## Work to complete
State how many lines in the records below contain the string "strongest", and give nothing besides that number.

## Stored data
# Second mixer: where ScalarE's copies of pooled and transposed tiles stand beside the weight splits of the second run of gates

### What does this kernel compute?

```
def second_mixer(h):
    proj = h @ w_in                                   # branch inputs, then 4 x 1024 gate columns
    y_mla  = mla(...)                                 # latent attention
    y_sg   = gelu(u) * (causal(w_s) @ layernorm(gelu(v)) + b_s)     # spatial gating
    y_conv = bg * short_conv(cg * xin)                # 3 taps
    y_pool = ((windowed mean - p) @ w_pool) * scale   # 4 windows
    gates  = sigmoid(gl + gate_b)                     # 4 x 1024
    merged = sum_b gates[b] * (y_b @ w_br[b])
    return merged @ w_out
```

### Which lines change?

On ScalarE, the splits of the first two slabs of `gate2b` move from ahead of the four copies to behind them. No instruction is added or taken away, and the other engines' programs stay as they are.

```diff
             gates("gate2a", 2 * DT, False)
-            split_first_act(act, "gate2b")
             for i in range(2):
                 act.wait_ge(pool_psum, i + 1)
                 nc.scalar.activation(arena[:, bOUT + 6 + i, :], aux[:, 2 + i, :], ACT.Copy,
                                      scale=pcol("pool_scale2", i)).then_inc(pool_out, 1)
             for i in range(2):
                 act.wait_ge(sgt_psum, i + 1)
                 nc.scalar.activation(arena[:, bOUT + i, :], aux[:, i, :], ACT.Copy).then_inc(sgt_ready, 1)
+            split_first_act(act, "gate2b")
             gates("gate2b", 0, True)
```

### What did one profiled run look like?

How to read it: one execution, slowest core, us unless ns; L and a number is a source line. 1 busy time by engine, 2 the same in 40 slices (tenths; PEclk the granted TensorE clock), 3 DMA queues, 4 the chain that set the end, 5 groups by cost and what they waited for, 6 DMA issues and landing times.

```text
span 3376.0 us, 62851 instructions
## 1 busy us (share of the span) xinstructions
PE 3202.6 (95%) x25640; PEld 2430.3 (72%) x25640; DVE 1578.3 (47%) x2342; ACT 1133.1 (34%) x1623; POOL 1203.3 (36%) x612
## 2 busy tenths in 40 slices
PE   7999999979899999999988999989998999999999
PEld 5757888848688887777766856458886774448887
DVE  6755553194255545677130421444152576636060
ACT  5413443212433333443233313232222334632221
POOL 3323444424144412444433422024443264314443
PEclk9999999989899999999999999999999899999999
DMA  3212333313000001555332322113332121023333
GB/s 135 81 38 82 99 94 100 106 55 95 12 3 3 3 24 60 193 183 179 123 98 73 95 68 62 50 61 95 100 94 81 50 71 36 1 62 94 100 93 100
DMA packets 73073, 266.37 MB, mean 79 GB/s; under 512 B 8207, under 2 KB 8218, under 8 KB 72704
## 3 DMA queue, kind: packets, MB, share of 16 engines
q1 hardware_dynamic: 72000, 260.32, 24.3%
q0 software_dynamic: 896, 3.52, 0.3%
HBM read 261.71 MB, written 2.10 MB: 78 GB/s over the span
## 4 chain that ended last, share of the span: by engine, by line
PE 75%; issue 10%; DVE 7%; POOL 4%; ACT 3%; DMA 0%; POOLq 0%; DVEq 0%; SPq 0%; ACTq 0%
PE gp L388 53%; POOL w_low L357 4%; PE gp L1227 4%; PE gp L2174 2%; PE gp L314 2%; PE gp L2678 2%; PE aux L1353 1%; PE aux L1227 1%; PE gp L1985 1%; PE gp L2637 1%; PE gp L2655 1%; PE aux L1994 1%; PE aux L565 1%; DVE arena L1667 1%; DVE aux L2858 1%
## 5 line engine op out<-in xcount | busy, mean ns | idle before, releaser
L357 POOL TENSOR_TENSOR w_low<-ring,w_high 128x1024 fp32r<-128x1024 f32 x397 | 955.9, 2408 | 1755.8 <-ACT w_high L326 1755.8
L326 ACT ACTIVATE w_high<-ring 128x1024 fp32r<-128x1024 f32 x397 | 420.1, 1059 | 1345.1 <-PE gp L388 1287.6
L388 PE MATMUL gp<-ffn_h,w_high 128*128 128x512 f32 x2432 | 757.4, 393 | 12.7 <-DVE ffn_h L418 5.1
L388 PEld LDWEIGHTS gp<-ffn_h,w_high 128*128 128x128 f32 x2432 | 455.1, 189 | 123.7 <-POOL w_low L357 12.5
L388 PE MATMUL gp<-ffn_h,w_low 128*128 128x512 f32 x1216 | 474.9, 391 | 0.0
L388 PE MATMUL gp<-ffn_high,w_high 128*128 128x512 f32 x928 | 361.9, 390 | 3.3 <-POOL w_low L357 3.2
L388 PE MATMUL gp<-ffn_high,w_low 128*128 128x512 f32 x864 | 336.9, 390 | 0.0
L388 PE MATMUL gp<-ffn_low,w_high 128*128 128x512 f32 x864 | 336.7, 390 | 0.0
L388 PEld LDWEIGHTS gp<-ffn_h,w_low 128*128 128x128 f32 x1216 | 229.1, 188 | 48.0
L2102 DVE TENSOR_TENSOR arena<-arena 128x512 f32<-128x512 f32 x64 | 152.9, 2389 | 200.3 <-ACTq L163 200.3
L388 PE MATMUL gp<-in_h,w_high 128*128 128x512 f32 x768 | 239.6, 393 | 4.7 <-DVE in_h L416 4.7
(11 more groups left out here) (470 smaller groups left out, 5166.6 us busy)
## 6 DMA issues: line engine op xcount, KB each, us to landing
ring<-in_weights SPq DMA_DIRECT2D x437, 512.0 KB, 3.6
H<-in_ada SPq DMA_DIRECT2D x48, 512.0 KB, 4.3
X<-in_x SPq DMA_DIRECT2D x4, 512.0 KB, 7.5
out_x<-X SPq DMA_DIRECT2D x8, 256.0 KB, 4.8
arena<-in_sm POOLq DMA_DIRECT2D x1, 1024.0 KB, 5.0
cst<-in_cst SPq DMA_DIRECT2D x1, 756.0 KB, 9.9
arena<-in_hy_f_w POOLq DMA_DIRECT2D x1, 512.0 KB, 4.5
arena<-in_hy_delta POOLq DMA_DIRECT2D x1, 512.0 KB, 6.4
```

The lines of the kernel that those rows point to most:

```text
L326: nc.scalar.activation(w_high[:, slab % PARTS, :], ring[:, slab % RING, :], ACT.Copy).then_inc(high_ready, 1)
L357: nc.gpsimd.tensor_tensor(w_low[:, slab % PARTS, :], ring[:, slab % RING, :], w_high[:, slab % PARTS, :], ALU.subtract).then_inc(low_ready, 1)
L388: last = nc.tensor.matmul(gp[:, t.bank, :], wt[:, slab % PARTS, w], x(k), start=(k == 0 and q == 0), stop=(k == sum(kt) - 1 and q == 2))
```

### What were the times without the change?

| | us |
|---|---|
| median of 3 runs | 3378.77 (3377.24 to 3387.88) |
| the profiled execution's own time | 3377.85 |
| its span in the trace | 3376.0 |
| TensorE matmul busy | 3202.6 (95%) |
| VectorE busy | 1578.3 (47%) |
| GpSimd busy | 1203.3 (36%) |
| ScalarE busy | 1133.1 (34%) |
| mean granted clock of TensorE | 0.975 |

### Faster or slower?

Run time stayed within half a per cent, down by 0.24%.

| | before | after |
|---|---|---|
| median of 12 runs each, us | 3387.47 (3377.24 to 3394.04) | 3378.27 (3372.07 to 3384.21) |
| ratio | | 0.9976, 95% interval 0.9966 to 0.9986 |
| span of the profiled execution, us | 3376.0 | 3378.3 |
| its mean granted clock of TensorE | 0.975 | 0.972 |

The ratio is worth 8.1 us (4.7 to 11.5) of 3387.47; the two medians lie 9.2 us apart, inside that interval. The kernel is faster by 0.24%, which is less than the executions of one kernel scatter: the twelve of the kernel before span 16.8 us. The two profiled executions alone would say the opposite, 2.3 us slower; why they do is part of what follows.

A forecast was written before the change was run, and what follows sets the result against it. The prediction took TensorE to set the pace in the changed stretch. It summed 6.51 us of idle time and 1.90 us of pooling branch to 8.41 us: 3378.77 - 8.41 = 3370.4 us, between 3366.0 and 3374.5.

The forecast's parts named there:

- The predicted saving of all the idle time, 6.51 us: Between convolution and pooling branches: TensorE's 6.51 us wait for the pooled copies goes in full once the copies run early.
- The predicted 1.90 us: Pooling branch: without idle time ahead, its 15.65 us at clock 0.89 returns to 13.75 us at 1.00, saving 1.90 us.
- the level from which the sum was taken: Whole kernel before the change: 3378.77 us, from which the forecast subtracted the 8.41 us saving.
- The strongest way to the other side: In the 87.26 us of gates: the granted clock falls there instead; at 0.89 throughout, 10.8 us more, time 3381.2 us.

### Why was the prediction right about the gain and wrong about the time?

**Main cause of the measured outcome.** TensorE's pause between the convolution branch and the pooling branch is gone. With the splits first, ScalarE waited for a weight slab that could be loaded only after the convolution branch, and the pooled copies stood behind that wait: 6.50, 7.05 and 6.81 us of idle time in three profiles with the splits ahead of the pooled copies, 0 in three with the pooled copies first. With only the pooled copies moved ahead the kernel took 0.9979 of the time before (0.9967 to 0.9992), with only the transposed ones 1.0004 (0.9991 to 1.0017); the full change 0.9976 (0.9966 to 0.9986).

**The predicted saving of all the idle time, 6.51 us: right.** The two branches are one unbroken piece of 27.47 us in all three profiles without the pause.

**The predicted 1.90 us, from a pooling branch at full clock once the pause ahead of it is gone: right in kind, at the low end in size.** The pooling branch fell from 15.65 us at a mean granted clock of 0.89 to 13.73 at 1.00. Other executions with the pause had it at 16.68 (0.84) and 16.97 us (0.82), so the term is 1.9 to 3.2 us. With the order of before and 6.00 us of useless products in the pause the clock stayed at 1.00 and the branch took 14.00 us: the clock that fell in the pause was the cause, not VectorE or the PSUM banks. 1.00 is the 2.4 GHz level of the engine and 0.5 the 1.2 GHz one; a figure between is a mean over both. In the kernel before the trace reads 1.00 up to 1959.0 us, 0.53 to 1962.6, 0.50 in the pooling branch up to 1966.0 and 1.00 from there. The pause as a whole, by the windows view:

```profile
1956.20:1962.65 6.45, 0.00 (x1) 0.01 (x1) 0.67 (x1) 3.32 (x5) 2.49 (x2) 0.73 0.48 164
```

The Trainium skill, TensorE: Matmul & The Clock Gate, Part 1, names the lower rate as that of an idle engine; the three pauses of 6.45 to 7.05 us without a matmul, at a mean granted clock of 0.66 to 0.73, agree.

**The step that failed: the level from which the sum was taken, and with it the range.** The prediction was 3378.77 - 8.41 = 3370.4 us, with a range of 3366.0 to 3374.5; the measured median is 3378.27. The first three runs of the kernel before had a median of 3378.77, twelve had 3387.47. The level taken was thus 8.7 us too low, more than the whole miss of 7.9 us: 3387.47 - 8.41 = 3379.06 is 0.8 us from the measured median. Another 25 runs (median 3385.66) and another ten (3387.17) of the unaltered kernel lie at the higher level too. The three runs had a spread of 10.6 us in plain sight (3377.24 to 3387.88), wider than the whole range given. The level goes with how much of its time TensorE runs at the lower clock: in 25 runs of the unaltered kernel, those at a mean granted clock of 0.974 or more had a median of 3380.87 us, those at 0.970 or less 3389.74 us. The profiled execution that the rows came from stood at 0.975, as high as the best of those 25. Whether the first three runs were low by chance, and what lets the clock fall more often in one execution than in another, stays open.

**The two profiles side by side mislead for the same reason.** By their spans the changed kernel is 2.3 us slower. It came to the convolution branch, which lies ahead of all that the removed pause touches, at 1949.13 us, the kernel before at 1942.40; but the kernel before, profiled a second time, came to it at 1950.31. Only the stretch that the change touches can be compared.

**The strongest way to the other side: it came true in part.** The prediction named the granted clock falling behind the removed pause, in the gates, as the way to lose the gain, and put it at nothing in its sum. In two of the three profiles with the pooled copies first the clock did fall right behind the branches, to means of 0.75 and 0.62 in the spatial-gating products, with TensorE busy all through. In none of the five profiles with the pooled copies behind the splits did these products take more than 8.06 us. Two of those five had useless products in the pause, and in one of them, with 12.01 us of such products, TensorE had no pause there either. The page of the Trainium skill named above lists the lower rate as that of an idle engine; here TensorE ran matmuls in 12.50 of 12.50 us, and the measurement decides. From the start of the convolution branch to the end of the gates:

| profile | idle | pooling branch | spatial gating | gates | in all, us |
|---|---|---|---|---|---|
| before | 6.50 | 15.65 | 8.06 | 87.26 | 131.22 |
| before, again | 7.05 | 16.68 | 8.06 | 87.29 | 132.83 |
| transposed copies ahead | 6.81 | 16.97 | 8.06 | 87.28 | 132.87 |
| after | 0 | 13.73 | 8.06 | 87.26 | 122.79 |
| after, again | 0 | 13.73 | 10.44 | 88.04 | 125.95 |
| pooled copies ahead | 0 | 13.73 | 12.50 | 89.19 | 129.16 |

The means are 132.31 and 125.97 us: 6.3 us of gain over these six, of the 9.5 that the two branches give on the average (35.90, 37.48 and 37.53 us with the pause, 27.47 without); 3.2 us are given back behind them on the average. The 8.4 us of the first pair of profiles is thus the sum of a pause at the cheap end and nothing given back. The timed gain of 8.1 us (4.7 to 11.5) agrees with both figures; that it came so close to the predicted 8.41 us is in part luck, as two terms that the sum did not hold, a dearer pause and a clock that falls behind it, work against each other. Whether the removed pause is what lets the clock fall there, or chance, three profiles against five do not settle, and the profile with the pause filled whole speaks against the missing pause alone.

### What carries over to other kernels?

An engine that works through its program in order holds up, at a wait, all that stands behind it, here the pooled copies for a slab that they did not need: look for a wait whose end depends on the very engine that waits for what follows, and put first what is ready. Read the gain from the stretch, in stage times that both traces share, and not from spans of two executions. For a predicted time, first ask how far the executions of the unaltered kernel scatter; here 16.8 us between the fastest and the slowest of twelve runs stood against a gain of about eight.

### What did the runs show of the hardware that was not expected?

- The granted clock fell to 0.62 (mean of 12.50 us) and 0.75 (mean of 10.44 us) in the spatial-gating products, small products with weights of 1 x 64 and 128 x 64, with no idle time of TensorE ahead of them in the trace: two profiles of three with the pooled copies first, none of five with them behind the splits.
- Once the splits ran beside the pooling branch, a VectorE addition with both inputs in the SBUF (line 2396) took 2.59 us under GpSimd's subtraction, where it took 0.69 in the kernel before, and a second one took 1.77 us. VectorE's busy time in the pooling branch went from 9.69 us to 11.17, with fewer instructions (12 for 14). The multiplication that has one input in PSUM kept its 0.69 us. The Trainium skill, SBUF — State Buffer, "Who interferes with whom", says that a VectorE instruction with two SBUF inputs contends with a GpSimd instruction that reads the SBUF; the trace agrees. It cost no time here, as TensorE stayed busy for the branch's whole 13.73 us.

## The answer
2